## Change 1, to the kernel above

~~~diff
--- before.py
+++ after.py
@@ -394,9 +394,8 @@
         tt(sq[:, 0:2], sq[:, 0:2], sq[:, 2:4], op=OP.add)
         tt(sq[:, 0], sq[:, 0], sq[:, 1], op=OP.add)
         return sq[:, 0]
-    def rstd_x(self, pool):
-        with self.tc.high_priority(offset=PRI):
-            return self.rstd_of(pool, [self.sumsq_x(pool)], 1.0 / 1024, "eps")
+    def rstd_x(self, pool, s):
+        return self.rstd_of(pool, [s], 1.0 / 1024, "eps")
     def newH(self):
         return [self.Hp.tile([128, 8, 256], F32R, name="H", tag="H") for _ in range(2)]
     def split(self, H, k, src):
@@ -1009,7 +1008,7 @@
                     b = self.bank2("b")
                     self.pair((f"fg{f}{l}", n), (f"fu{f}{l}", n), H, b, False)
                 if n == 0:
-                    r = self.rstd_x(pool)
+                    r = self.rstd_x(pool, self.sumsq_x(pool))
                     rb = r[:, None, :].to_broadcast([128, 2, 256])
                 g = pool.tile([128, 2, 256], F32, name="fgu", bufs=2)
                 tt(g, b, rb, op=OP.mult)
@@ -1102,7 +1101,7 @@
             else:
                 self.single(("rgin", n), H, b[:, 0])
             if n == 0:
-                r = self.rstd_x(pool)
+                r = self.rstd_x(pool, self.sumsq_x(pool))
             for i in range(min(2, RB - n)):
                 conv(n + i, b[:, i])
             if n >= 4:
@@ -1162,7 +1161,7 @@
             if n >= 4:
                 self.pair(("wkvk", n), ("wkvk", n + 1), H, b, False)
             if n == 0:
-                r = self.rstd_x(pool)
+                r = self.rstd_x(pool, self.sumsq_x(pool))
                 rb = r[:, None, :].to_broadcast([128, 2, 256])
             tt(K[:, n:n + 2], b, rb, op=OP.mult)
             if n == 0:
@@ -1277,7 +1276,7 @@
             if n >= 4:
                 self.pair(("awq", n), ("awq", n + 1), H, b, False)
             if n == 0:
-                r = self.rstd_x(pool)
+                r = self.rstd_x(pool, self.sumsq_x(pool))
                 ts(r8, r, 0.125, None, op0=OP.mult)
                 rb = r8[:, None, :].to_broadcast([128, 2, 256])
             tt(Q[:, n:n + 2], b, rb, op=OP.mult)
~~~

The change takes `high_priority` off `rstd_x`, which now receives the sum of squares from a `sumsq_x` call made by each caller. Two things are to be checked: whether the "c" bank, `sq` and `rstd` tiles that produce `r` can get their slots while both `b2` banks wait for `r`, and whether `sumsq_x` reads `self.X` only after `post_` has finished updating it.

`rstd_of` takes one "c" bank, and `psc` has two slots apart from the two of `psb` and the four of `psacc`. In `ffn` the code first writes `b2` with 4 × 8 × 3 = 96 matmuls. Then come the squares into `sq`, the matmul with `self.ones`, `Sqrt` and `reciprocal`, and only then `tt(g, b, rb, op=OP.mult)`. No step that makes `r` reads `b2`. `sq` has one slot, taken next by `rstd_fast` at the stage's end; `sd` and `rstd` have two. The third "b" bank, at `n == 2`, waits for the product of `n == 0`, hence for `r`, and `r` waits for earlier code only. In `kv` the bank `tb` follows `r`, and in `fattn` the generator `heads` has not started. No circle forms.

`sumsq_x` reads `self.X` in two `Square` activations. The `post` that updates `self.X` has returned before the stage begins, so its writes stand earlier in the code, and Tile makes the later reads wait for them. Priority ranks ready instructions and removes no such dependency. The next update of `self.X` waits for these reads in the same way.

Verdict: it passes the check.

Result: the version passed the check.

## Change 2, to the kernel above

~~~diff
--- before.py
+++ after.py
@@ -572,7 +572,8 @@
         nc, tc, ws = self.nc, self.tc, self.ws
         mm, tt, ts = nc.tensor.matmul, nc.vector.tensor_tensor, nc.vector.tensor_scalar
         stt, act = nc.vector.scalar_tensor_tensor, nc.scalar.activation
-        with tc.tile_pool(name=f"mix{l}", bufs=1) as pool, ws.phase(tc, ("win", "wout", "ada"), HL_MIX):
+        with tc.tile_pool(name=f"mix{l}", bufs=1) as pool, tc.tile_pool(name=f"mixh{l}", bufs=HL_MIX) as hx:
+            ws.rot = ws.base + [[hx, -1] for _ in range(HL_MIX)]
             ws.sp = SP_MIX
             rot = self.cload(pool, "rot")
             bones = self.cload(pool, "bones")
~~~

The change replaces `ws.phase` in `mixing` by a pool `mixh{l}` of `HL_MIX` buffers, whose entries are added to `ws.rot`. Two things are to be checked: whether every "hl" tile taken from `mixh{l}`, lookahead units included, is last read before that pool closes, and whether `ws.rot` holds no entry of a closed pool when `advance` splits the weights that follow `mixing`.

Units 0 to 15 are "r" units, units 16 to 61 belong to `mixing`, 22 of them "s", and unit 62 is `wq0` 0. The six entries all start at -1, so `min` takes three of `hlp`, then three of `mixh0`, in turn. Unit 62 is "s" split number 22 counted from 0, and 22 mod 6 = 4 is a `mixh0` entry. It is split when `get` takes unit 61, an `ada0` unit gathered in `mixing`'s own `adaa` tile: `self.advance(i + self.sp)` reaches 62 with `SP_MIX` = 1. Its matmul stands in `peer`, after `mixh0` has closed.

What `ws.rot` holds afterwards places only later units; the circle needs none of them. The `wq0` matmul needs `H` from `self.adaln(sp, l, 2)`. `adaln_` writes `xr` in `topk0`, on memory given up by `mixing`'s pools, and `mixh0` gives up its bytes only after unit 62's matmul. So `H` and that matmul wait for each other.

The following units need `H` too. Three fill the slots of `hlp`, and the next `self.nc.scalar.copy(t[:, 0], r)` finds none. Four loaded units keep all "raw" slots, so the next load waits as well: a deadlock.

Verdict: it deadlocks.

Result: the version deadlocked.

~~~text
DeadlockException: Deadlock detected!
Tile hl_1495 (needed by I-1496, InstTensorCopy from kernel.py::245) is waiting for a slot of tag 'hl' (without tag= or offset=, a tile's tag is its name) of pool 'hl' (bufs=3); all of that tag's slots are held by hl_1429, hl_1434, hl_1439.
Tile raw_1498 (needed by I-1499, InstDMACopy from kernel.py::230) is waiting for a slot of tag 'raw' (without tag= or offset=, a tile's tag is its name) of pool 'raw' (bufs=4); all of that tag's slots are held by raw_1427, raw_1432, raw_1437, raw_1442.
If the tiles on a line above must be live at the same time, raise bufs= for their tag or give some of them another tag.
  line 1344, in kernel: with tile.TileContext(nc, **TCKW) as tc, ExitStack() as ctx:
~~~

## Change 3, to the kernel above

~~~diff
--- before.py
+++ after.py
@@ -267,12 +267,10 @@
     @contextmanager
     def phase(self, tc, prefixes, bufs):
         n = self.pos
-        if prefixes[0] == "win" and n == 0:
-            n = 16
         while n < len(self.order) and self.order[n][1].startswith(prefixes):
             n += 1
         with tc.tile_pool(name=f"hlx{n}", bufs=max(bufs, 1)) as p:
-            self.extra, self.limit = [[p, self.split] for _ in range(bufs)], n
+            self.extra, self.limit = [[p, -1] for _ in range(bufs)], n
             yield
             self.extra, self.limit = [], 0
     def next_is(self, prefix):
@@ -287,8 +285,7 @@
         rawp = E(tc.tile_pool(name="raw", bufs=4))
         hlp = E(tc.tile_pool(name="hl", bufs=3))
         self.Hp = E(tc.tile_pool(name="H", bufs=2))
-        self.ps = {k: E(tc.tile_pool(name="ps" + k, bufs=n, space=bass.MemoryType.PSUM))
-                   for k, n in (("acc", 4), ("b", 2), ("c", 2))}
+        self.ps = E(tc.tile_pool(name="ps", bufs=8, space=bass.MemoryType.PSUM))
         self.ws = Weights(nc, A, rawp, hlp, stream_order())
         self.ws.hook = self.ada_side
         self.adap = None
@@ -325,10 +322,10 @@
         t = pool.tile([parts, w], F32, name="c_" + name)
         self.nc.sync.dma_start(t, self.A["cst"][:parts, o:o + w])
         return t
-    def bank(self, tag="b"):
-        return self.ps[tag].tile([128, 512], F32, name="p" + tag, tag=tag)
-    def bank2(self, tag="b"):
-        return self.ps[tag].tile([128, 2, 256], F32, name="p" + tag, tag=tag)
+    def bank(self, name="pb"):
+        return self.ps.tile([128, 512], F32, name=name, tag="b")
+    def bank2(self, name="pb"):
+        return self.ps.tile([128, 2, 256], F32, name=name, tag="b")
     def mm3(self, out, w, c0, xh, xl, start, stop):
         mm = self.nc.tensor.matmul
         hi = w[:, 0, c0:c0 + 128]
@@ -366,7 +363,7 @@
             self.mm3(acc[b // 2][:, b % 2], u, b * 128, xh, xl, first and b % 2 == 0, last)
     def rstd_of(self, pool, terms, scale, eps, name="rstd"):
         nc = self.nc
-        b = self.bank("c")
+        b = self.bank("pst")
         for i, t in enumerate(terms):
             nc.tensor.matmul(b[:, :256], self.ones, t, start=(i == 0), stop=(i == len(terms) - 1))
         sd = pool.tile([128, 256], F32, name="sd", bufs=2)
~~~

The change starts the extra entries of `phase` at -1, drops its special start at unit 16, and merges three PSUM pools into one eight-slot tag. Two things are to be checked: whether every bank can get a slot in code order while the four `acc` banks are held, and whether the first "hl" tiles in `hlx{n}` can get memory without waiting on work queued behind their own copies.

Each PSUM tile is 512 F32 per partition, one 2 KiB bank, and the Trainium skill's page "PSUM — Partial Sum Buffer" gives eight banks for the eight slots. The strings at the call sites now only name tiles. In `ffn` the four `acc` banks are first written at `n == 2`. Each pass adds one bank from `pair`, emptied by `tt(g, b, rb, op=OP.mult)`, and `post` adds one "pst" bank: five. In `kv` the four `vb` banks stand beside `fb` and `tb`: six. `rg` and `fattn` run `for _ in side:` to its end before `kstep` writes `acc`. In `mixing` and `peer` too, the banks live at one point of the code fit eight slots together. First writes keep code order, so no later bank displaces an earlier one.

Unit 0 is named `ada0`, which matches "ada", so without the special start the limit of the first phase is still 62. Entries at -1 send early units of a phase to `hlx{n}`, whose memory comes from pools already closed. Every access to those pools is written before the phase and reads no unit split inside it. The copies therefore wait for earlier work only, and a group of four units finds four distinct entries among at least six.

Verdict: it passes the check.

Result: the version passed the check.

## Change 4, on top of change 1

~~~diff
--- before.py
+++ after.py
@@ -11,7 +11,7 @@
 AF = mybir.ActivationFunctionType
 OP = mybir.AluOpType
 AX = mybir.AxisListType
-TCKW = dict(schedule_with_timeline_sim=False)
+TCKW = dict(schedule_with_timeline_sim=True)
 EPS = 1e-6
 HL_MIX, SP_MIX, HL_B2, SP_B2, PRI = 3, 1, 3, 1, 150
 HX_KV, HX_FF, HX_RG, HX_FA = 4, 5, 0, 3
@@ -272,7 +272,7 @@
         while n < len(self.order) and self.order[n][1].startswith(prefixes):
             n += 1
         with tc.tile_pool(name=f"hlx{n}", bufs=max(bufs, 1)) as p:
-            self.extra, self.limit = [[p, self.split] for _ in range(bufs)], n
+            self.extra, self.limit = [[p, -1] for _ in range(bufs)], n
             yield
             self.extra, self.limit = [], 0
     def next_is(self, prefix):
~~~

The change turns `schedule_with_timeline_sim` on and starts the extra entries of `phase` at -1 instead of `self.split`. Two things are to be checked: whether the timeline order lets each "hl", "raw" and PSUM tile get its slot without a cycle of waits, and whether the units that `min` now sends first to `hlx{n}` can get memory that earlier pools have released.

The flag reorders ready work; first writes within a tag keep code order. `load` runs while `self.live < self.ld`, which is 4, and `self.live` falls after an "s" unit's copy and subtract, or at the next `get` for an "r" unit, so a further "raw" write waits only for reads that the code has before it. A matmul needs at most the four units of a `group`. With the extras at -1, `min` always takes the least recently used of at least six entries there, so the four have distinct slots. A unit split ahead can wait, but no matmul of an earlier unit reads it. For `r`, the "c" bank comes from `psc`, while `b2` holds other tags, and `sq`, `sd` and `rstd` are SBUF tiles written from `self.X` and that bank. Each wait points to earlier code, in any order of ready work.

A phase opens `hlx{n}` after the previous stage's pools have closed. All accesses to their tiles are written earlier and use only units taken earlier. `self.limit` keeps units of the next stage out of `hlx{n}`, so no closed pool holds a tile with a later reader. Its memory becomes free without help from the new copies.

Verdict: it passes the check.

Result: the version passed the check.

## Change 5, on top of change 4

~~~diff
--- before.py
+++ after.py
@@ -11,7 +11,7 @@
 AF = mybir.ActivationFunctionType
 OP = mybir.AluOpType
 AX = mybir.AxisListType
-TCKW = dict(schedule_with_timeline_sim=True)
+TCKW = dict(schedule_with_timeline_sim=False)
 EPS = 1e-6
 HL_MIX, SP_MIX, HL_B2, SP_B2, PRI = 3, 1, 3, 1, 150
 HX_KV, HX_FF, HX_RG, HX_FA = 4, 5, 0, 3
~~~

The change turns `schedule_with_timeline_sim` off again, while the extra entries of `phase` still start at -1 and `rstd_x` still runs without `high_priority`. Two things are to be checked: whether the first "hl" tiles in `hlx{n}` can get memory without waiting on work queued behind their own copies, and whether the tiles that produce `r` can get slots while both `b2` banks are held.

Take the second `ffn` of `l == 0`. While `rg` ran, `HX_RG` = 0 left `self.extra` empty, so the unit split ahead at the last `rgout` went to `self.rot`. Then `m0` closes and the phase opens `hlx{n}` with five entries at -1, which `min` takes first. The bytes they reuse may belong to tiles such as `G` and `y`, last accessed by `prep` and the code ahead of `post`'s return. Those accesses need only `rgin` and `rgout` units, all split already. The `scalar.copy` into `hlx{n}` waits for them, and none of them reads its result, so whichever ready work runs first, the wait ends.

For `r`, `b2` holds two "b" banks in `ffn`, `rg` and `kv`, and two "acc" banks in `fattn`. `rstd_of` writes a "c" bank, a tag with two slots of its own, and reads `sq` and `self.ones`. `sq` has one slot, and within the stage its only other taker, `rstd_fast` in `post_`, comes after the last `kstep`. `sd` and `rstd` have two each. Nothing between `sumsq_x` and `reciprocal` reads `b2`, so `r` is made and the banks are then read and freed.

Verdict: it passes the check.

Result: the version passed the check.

---

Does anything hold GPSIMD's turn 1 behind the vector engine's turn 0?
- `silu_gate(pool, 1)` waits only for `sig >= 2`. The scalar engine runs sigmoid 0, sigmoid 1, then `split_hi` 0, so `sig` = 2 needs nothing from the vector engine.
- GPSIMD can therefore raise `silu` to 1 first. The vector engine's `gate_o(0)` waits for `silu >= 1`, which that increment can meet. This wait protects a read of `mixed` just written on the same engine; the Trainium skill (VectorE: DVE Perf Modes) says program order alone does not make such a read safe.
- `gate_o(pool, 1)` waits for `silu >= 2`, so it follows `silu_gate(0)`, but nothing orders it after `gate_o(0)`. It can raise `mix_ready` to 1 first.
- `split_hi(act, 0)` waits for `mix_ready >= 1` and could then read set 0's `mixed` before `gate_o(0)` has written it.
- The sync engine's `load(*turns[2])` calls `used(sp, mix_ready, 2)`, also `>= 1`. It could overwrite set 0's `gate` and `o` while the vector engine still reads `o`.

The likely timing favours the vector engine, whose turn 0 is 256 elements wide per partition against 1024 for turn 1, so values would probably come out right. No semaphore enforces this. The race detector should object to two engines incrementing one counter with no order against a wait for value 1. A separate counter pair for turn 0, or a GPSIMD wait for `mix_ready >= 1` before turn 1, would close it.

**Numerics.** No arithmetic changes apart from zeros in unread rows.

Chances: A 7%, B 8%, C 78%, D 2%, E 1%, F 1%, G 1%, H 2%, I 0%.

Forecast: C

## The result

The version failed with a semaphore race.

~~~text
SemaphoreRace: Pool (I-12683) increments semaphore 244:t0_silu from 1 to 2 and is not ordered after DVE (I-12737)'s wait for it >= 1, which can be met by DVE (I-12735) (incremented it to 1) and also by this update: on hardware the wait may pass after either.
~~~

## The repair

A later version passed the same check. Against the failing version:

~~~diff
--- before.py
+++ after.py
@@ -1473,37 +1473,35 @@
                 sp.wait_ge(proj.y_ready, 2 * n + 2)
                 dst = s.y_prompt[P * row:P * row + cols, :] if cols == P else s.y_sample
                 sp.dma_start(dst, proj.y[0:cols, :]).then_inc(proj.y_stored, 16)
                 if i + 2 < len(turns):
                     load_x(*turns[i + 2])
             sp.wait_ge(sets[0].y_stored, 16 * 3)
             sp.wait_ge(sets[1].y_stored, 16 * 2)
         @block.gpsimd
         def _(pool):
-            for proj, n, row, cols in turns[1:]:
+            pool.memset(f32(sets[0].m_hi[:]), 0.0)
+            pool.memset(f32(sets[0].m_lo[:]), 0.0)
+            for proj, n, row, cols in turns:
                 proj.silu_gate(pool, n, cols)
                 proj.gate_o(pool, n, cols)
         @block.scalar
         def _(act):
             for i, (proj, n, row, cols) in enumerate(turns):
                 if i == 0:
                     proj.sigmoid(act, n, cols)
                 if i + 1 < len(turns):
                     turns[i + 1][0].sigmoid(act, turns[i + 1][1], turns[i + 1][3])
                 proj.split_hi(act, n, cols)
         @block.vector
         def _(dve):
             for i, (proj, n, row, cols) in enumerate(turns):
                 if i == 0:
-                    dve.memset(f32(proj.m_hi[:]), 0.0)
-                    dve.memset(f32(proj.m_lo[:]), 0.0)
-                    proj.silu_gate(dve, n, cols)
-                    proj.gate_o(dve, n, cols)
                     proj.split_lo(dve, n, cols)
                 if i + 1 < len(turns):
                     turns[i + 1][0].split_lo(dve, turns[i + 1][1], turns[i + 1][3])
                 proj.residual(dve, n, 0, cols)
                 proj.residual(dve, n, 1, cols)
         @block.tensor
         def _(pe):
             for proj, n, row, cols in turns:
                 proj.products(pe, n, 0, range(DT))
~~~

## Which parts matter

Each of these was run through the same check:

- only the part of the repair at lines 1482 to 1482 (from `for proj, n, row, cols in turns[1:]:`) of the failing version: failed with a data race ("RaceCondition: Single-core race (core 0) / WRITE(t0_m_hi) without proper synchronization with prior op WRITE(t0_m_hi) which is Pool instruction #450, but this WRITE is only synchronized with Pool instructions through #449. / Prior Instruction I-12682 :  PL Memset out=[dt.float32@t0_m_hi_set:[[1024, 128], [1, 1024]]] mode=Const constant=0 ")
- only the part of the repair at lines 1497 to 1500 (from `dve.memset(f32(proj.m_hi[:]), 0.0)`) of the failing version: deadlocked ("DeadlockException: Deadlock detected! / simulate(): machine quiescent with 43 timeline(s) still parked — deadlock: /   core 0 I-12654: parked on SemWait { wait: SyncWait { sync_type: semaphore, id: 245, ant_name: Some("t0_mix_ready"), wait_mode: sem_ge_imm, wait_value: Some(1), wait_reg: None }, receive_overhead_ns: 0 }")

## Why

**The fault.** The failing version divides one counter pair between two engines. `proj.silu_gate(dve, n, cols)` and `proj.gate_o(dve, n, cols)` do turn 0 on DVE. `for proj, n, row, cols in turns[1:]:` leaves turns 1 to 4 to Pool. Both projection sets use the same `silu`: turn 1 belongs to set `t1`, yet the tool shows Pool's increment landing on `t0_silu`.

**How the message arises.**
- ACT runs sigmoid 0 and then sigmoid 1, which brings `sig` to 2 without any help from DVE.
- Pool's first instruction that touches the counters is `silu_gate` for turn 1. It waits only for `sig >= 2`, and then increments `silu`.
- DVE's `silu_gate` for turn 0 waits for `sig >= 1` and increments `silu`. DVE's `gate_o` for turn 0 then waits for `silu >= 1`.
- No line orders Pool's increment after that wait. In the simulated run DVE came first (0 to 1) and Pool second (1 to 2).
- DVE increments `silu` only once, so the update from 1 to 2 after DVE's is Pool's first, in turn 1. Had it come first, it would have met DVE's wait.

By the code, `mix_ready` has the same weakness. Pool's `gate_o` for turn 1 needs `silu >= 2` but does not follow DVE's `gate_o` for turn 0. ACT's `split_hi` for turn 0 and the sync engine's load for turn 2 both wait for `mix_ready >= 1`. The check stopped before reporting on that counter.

Work request: Everything starting at the line containing "## Change 1, to the kernel above" and ending at the line containing "ts(r8, r, 0.125, None, op0=OP.mult)" in the records above should be repeated exactly, and only that.

Solved exercise:
## Change 1, to the kernel above

~~~diff
--- before.py
+++ after.py
@@ -394,9 +394,8 @@
         tt(sq[:, 0:2], sq[:, 0:2], sq[:, 2:4], op=OP.add)
         tt(sq[:, 0], sq[:, 0], sq[:, 1], op=OP.add)
         return sq[:, 0]
-    def rstd_x(self, pool):
-        with self.tc.high_priority(offset=PRI):
-            return self.rstd_of(pool, [self.sumsq_x(pool)], 1.0 / 1024, "eps")
+    def rstd_x(self, pool, s):
+        return self.rstd_of(pool, [s], 1.0 / 1024, "eps")
     def newH(self):
         return [self.Hp.tile([128, 8, 256], F32R, name="H", tag="H") for _ in range(2)]
     def split(self, H, k, src):
@@ -1009,7 +1008,7 @@
                     b = self.bank2("b")
                     self.pair((f"fg{f}{l}", n), (f"fu{f}{l}", n), H, b, False)
                 if n == 0:
-                    r = self.rstd_x(pool)
+                    r = self.rstd_x(pool, self.sumsq_x(pool))
                     rb = r[:, None, :].to_broadcast([128, 2, 256])
                 g = pool.tile([128, 2, 256], F32, name="fgu", bufs=2)
                 tt(g, b, rb, op=OP.mult)
@@ -1102,7 +1101,7 @@
             else:
                 self.single(("rgin", n), H, b[:, 0])
             if n == 0:
-                r = self.rstd_x(pool)
+                r = self.rstd_x(pool, self.sumsq_x(pool))
             for i in range(min(2, RB - n)):
                 conv(n + i, b[:, i])
             if n >= 4:
@@ -1162,7 +1161,7 @@
             if n >= 4:
                 self.pair(("wkvk", n), ("wkvk", n + 1), H, b, False)
             if n == 0:
-                r = self.rstd_x(pool)
+                r = self.rstd_x(pool, self.sumsq_x(pool))
                 rb = r[:, None, :].to_broadcast([128, 2, 256])
             tt(K[:, n:n + 2], b, rb, op=OP.mult)
             if n == 0:
@@ -1277,7 +1276,7 @@
             if n >= 4:
                 self.pair(("awq", n), ("awq", n + 1), H, b, False)
             if n == 0:
-                r = self.rstd_x(pool)
+                r = self.rstd_x(pool, self.sumsq_x(pool))
                 ts(r8, r, 0.125, None, op0=OP.mult)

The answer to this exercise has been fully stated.